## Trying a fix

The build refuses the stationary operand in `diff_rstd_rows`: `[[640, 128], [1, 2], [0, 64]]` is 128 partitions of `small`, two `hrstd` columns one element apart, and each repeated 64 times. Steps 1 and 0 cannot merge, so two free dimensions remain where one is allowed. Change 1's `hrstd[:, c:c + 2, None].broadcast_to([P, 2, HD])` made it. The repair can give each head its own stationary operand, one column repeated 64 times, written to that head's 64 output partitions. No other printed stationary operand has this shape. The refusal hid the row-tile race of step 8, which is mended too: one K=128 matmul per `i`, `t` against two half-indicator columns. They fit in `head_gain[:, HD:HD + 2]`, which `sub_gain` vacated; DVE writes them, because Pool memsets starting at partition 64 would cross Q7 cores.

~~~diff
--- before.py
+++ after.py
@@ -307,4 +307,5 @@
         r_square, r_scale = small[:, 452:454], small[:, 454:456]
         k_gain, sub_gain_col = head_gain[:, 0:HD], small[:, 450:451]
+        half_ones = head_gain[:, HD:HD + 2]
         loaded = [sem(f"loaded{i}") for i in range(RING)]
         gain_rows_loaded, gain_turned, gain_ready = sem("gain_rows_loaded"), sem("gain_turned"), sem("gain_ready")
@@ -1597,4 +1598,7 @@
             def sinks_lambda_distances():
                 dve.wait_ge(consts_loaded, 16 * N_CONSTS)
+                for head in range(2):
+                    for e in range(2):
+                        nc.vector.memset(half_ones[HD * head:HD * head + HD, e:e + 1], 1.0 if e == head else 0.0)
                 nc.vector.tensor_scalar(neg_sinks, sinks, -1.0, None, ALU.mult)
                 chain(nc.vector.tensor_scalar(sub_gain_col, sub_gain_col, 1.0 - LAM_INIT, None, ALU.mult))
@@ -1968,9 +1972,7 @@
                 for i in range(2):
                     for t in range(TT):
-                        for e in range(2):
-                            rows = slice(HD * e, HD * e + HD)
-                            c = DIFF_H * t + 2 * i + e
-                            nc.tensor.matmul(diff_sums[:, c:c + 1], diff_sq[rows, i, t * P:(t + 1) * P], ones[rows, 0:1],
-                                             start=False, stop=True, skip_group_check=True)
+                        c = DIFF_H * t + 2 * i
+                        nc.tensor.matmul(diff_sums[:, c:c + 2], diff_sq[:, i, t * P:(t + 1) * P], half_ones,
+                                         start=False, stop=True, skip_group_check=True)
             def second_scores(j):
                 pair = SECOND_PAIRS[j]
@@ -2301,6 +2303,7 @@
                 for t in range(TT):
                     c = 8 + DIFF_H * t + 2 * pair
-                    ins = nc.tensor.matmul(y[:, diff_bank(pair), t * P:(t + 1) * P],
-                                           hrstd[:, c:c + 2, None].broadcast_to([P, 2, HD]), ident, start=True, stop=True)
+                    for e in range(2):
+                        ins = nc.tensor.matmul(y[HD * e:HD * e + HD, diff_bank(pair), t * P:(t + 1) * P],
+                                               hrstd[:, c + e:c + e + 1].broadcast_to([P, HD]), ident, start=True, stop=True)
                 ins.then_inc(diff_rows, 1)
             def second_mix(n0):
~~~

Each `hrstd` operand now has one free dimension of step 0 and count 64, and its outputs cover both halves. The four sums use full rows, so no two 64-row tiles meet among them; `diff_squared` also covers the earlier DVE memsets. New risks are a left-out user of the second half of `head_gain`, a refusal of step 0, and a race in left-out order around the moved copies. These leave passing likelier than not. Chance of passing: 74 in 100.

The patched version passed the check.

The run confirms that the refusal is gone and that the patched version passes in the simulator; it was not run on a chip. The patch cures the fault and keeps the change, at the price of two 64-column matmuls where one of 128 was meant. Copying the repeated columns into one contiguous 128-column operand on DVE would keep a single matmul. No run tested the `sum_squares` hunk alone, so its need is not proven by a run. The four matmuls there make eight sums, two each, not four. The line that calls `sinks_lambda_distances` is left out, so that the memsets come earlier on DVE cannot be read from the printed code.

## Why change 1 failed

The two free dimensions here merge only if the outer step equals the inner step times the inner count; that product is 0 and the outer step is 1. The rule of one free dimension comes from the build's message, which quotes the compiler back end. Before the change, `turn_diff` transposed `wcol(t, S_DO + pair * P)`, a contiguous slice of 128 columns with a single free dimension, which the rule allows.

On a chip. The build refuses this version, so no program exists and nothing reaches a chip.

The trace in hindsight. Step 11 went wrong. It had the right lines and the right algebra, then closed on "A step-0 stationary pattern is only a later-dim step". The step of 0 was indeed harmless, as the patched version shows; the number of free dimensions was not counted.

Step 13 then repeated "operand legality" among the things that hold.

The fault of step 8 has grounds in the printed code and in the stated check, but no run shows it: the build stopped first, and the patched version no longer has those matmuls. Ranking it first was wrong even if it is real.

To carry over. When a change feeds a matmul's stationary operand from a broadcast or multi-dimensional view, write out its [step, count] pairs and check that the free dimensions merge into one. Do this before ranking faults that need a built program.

*EXERCISE BRIEF*.
Reply by returning the full set of records above exactly.

*RESULT FOR THIS TASK*.
## Trying a fix

The build refuses the stationary operand in `diff_rstd_rows`: `[[640, 128], [1, 2], [0, 64]]` is 128 partitions of `small`, two `hrstd` columns one element apart, and each repeated 64 times. Steps 1 and 0 cannot merge, so two free dimensions remain where one is allowed. Change 1's `hrstd[:, c:c + 2, None].broadcast_to([P, 2, HD])` made it. The repair can give each head its own stationary operand, one column repeated 64 times, written to that head's 64 output partitions. No other printed stationary operand has this shape. The refusal hid the row-tile race of step 8, which is mended too: one K=128 matmul per `i`, `t` against two half-indicator columns. They fit in `head_gain[:, HD:HD + 2]`, which `sub_gain` vacated; DVE writes them, because Pool memsets starting at partition 64 would cross Q7 cores.

~~~diff
--- before.py
+++ after.py
@@ -307,4 +307,5 @@
         r_square, r_scale = small[:, 452:454], small[:, 454:456]
         k_gain, sub_gain_col = head_gain[:, 0:HD], small[:, 450:451]
+        half_ones = head_gain[:, HD:HD + 2]
         loaded = [sem(f"loaded{i}") for i in range(RING)]
         gain_rows_loaded, gain_turned, gain_ready = sem("gain_rows_loaded"), sem("gain_turned"), sem("gain_ready")
@@ -1597,4 +1598,7 @@
             def sinks_lambda_distances():
                 dve.wait_ge(consts_loaded, 16 * N_CONSTS)
+                for head in range(2):
+                    for e in range(2):
+                        nc.vector.memset(half_ones[HD * head:HD * head + HD, e:e + 1], 1.0 if e == head else 0.0)
                 nc.vector.tensor_scalar(neg_sinks, sinks, -1.0, None, ALU.mult)
                 chain(nc.vector.tensor_scalar(sub_gain_col, sub_gain_col, 1.0 - LAM_INIT, None, ALU.mult))
@@ -1968,9 +1972,7 @@
                 for i in range(2):
                     for t in range(TT):
-                        for e in range(2):
-                            rows = slice(HD * e, HD * e + HD)
-                            c = DIFF_H * t + 2 * i + e
-                            nc.tensor.matmul(diff_sums[:, c:c + 1], diff_sq[rows, i, t * P:(t + 1) * P], ones[rows, 0:1],
-                                             start=False, stop=True, skip_group_check=True)
+                        c = DIFF_H * t + 2 * i
+                        nc.tensor.matmul(diff_sums[:, c:c + 2], diff_sq[:, i, t * P:(t + 1) * P], half_ones,
+                                         start=False, stop=True, skip_group_check=True)
             def second_scores(j):
                 pair = SECOND_PAIRS[j]
@@ -2301,6 +2303,7 @@
                 for t in range(TT):
                     c = 8 + DIFF_H * t + 2 * pair
-                    ins = nc.tensor.matmul(y[:, diff_bank(pair), t * P:(t + 1) * P],
-                                           hrstd[:, c:c + 2, None].broadcast_to([P, 2, HD]), ident, start=True, stop=True)
+                    for e in range(2):
+                        ins = nc.tensor.matmul(y[HD * e:HD * e + HD, diff_bank(pair), t * P:(t + 1) * P],
+                                               hrstd[:, c + e:c + e + 1].broadcast_to([P, HD]), ident, start=True, stop=True)
                 ins.then_inc(diff_rows, 1)
             def second_mix(n0):
~~~

Each `hrstd` operand now has one free dimension of step 0 and count 64, and its outputs cover both halves. The four sums use full rows, so no two 64-row tiles meet among them; `diff_squared` also covers the earlier DVE memsets. New risks are a left-out user of the second half of `head_gain`, a refusal of step 0, and a race in left-out order around the moved copies. These leave passing likelier than not. Chance of passing: 74 in 100.

The patched version passed the check.

The run confirms that the refusal is gone and that the patched version passes in the simulator; it was not run on a chip. The patch cures the fault and keeps the change, at the price of two 64-column matmuls where one of 128 was meant. Copying the repeated columns into one contiguous 128-column operand on DVE would keep a single matmul. No run tested the `sum_squares` hunk alone, so its need is not proven by a run. The four matmuls there make eight sums, two each, not four. The line that calls `sinks_lambda_distances` is left out, so that the memsets come earlier on DVE cannot be read from the printed code.

## Why change 1 failed

The two free dimensions here merge only if the outer step equals the inner step times the inner count; that product is 0 and the outer step is 1. The rule of one free dimension comes from the build's message, which quotes the compiler back end. Before the change, `turn_diff` transposed `wcol(t, S_DO + pair * P)`, a contiguous slice of 128 columns with a single free dimension, which the rule allows.

On a chip. The build refuses this version, so no program exists and nothing reaches a chip.

The trace in hindsight. Step 11 went wrong. It had the right lines and the right algebra, then closed on "A step-0 stationary pattern is only a later-dim step". The step of 0 was indeed harmless, as the patched version shows; the number of free dimensions was not counted.

Step 13 then repeated "operand legality" among the things that hold.

The fault of step 8 has grounds in the printed code and in the stated check, but no run shows it: the build stopped first, and the patched version no longer has those matmuls. Ranking it first was wrong even if it is real.

To carry over. When a change feeds a matmul's stationary operand from a broadcast or multi-dimensional view, write out its [step, count] pairs and check that the free dimensions merge into one. Do this before ranking faults that need a built program.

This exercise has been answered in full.